● INFORMATION SUPPLIED:
★ ★ ★ ★ ★ ★ ★

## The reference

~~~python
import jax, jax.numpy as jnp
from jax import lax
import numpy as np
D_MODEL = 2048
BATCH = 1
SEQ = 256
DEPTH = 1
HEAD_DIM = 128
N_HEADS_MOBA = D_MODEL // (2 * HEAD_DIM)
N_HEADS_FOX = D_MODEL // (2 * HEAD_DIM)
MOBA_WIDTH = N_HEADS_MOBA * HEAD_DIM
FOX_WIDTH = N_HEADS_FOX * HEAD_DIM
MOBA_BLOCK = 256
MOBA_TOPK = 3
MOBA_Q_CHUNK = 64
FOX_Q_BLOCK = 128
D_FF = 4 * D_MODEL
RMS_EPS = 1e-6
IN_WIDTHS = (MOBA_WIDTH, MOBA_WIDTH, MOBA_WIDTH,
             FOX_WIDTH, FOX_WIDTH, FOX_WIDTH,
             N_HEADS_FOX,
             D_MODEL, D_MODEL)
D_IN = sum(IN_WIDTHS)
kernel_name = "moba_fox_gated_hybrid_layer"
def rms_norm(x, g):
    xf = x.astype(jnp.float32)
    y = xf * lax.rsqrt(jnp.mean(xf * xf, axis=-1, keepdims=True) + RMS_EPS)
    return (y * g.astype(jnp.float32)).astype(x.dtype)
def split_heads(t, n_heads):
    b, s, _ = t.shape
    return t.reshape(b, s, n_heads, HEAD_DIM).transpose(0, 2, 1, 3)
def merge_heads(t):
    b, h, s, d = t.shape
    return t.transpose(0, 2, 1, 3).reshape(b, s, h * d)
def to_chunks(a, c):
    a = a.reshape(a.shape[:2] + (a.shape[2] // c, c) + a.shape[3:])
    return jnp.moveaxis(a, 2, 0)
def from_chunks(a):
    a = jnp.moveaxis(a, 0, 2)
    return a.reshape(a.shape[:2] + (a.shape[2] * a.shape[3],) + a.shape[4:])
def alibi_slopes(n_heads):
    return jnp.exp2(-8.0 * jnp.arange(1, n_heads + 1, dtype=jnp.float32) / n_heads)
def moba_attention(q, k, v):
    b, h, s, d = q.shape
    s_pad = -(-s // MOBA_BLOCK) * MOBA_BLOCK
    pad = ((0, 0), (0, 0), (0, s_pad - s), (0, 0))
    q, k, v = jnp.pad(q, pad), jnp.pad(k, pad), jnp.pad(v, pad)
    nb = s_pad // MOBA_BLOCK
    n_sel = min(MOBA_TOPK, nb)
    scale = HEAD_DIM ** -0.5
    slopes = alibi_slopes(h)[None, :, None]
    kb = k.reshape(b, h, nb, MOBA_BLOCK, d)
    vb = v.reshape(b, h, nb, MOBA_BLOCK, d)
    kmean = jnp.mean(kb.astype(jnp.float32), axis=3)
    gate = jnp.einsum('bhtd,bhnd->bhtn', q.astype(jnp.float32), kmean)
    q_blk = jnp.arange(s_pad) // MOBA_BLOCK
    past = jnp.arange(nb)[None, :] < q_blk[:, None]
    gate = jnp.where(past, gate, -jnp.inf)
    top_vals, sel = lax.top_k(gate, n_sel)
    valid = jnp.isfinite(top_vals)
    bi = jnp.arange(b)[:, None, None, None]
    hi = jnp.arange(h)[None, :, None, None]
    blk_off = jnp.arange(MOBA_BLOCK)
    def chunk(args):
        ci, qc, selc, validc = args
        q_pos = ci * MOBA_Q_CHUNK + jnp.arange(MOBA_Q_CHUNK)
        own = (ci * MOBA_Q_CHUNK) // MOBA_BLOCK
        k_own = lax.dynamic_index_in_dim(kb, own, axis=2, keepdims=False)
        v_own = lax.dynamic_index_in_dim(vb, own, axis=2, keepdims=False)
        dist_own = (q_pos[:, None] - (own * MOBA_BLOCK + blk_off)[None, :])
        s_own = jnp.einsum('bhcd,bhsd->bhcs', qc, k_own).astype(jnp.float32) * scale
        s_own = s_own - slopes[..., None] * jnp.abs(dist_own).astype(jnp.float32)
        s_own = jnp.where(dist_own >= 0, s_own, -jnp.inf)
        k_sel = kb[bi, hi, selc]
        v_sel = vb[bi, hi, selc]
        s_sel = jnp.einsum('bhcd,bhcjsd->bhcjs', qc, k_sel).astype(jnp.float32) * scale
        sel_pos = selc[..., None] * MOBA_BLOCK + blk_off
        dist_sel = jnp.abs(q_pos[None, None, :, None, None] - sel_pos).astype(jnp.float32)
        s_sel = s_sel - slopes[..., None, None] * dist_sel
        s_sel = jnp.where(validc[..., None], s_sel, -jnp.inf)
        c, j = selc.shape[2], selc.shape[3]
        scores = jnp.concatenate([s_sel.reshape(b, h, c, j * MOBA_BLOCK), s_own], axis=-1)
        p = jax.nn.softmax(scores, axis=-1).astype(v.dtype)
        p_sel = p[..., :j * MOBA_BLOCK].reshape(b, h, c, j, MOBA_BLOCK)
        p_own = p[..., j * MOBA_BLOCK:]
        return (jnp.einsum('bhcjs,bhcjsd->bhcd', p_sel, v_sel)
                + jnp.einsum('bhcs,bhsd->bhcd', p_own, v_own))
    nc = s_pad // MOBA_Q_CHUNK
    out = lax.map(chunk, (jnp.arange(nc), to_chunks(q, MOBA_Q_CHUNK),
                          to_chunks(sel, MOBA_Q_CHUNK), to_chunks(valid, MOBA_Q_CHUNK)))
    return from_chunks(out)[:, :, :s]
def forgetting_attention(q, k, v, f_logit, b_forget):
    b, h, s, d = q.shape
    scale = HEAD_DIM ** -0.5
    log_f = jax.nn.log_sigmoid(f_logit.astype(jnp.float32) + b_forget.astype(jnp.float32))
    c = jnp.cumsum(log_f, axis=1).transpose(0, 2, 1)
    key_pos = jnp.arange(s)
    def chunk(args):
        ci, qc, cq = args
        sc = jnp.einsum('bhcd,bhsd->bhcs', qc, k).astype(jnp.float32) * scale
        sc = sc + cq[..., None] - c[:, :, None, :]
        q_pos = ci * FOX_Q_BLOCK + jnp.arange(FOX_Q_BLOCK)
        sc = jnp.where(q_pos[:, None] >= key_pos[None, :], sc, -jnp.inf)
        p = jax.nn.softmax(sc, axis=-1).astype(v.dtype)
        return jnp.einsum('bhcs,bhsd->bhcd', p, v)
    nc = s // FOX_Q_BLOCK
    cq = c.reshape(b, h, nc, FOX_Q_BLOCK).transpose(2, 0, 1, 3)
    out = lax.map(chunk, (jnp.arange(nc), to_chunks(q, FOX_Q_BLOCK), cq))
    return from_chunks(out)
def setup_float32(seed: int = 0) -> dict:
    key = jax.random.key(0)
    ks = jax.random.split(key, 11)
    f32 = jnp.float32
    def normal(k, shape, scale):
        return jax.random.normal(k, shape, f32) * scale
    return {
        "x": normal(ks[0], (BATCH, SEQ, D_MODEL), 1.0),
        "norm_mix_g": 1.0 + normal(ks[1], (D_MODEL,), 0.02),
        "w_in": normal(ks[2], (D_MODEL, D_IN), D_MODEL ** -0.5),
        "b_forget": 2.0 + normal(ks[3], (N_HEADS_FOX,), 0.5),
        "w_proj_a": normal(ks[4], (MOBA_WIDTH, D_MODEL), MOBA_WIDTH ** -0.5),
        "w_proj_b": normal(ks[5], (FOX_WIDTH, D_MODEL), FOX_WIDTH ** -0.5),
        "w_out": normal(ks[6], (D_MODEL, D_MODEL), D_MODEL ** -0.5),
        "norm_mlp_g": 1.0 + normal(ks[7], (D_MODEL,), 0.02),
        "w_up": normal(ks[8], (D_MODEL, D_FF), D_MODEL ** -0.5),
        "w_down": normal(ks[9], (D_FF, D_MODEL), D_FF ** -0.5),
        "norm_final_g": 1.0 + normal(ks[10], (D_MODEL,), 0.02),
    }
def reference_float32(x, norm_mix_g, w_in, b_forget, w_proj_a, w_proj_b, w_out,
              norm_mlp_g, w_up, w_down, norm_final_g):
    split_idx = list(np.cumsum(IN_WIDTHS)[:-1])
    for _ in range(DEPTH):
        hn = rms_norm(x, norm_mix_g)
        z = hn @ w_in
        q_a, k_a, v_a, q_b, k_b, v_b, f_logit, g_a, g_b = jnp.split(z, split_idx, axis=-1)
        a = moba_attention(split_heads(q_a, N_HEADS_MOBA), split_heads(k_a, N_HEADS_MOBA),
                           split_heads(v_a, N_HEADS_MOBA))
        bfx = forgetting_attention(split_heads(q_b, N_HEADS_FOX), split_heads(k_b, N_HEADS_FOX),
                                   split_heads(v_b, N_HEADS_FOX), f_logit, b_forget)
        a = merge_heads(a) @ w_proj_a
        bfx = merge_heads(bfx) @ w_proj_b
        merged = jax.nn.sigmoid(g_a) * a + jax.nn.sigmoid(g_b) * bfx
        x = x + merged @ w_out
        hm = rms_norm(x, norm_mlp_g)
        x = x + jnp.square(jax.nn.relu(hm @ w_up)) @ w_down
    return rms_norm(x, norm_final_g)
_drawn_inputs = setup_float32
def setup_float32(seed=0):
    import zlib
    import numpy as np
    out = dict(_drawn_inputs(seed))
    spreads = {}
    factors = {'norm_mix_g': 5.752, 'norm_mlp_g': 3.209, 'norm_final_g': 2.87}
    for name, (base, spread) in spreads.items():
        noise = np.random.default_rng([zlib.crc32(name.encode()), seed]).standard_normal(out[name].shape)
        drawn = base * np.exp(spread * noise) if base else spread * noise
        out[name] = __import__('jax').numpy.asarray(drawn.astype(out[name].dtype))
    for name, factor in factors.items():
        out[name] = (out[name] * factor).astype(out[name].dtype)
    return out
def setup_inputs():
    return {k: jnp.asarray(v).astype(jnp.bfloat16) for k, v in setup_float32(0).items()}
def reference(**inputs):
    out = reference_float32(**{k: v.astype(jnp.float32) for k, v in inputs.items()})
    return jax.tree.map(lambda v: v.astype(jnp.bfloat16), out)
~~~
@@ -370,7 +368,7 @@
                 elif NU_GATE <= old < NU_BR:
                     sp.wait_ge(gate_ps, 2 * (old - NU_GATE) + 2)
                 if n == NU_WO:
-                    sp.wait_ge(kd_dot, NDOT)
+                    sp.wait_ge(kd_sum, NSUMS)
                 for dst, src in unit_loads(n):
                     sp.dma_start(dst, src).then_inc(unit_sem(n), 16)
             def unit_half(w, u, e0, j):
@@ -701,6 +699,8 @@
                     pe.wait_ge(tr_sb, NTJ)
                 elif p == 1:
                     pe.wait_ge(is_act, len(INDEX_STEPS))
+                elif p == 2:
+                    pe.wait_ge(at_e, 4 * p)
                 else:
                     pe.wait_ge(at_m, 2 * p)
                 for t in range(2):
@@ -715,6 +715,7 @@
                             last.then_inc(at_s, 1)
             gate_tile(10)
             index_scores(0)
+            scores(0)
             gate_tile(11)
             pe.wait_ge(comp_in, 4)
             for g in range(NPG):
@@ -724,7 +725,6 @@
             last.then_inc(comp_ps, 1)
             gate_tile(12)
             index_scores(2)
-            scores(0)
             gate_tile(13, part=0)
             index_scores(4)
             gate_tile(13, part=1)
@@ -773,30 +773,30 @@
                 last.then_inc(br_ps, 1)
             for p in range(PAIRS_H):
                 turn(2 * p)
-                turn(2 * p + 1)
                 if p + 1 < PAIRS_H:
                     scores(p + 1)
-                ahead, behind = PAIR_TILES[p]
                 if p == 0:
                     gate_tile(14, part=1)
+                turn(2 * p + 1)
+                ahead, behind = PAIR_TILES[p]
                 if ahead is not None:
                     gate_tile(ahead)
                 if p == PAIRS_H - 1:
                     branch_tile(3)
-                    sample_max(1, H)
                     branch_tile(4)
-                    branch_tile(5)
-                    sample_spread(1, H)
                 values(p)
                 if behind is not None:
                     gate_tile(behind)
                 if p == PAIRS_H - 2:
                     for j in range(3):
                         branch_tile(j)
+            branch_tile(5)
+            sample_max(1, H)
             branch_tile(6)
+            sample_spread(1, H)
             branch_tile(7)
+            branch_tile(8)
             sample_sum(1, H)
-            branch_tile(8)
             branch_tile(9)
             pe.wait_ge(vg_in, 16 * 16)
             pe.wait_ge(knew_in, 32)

★ ★ ★ ★ ★ ★ ★

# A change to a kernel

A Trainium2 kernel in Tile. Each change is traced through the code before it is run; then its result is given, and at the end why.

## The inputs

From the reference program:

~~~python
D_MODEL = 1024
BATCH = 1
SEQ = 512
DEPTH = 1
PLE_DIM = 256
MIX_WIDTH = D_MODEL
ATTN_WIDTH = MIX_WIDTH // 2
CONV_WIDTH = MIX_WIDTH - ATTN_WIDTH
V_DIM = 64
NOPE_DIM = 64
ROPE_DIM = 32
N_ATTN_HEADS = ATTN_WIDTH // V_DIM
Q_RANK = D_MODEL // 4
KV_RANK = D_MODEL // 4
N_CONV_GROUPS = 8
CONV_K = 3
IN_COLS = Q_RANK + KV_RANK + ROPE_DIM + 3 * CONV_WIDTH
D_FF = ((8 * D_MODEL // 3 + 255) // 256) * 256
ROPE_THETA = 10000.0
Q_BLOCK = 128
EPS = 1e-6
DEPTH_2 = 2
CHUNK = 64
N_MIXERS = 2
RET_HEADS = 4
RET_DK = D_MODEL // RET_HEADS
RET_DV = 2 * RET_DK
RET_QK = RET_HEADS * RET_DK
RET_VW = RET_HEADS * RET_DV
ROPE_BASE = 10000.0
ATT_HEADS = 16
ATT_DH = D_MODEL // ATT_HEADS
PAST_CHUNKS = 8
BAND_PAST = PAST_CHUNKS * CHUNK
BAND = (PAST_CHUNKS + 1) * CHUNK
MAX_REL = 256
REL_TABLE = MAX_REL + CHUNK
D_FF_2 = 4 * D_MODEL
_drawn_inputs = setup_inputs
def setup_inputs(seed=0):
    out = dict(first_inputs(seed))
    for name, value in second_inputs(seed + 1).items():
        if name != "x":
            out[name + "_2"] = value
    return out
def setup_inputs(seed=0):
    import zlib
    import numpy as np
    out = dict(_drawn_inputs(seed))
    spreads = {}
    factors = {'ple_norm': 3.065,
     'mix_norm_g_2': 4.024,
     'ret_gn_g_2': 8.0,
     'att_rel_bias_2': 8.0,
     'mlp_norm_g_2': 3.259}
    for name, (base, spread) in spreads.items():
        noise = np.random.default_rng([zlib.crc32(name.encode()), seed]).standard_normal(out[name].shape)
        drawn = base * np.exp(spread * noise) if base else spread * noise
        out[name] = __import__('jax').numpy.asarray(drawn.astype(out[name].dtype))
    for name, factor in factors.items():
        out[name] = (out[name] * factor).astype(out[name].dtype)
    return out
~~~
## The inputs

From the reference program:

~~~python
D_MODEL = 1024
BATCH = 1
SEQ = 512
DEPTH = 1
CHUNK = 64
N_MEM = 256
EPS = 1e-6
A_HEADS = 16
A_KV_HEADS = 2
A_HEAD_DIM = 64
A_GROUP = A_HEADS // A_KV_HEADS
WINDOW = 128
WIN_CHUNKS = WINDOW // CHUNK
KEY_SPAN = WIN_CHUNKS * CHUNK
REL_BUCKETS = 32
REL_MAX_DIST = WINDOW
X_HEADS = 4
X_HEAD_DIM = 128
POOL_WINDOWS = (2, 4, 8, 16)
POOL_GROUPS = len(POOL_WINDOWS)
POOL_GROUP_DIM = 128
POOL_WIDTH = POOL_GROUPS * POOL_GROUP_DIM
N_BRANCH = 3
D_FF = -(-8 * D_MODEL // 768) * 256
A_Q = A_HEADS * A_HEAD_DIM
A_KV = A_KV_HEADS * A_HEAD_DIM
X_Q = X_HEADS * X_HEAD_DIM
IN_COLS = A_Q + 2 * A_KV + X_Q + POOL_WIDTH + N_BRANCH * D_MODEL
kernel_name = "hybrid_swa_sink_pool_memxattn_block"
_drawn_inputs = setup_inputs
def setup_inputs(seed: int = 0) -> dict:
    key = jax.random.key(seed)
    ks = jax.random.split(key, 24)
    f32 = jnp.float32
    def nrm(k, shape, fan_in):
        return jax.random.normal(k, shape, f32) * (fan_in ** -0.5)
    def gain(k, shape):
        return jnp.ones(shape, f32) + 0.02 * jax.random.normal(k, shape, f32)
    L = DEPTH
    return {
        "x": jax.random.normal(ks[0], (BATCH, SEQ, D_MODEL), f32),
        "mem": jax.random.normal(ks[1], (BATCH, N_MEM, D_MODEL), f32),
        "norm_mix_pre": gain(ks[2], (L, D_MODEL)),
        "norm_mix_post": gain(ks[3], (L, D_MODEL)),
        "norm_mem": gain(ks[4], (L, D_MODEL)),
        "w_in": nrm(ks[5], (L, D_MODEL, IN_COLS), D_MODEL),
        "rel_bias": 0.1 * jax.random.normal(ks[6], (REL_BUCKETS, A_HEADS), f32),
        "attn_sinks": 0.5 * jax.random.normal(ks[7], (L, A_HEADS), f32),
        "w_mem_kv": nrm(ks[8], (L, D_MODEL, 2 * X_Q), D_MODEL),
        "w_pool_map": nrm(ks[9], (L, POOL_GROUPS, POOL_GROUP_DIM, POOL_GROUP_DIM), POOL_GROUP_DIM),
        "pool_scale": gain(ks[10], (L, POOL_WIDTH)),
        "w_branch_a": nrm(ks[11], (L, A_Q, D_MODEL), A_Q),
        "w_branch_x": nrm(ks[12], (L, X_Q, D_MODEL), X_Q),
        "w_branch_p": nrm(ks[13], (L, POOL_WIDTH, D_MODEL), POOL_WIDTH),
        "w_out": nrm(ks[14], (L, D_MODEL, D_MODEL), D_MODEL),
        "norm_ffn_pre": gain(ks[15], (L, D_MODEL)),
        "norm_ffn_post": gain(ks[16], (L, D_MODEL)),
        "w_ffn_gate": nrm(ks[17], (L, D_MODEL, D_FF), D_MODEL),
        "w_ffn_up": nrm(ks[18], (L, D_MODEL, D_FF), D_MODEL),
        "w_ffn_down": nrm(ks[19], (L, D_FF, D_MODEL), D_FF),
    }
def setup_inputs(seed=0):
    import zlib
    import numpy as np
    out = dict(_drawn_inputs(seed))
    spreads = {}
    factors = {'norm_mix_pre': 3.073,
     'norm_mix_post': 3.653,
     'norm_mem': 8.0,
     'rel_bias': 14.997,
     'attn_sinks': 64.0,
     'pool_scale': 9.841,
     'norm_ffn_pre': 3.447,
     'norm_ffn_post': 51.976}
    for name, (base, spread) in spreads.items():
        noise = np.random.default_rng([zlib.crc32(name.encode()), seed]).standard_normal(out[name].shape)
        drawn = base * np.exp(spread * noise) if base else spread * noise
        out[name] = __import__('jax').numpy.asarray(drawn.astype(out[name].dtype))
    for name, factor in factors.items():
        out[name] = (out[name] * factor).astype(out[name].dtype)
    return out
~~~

★ ★ ★ ★ ★ ★ ★

● PROBLEM DESCRIPTION: Would you copy out exactly the lines above that start at the one containing "## The reference" and end at the one containing "return t.transpose(0, 2, 1, 3).reshape(b, s, h", inclusive?

● ANSWER FOR THE TASK:
## The reference

~~~python
import jax, jax.numpy as jnp
from jax import lax
import numpy as np
D_MODEL = 2048
BATCH = 1
SEQ = 256
DEPTH = 1
HEAD_DIM = 128
N_HEADS_MOBA = D_MODEL // (2 * HEAD_DIM)
N_HEADS_FOX = D_MODEL // (2 * HEAD_DIM)
MOBA_WIDTH = N_HEADS_MOBA * HEAD_DIM
FOX_WIDTH = N_HEADS_FOX * HEAD_DIM
MOBA_BLOCK = 256
MOBA_TOPK = 3
MOBA_Q_CHUNK = 64
FOX_Q_BLOCK = 128
D_FF = 4 * D_MODEL
RMS_EPS = 1e-6
IN_WIDTHS = (MOBA_WIDTH, MOBA_WIDTH, MOBA_WIDTH,
             FOX_WIDTH, FOX_WIDTH, FOX_WIDTH,
             N_HEADS_FOX,
             D_MODEL, D_MODEL)
D_IN = sum(IN_WIDTHS)
kernel_name = "moba_fox_gated_hybrid_layer"
def rms_norm(x, g):
    xf = x.astype(jnp.float32)
    y = xf * lax.rsqrt(jnp.mean(xf * xf, axis=-1, keepdims=True) + RMS_EPS)
    return (y * g.astype(jnp.float32)).astype(x.dtype)
def split_heads(t, n_heads):
    b, s, _ = t.shape
    return t.reshape(b, s, n_heads, HEAD_DIM).transpose(0, 2, 1, 3)
def merge_heads(t):
    b, h, s, d = t.shape
    return t.transpose(0, 2, 1, 3).reshape(b, s, h * d)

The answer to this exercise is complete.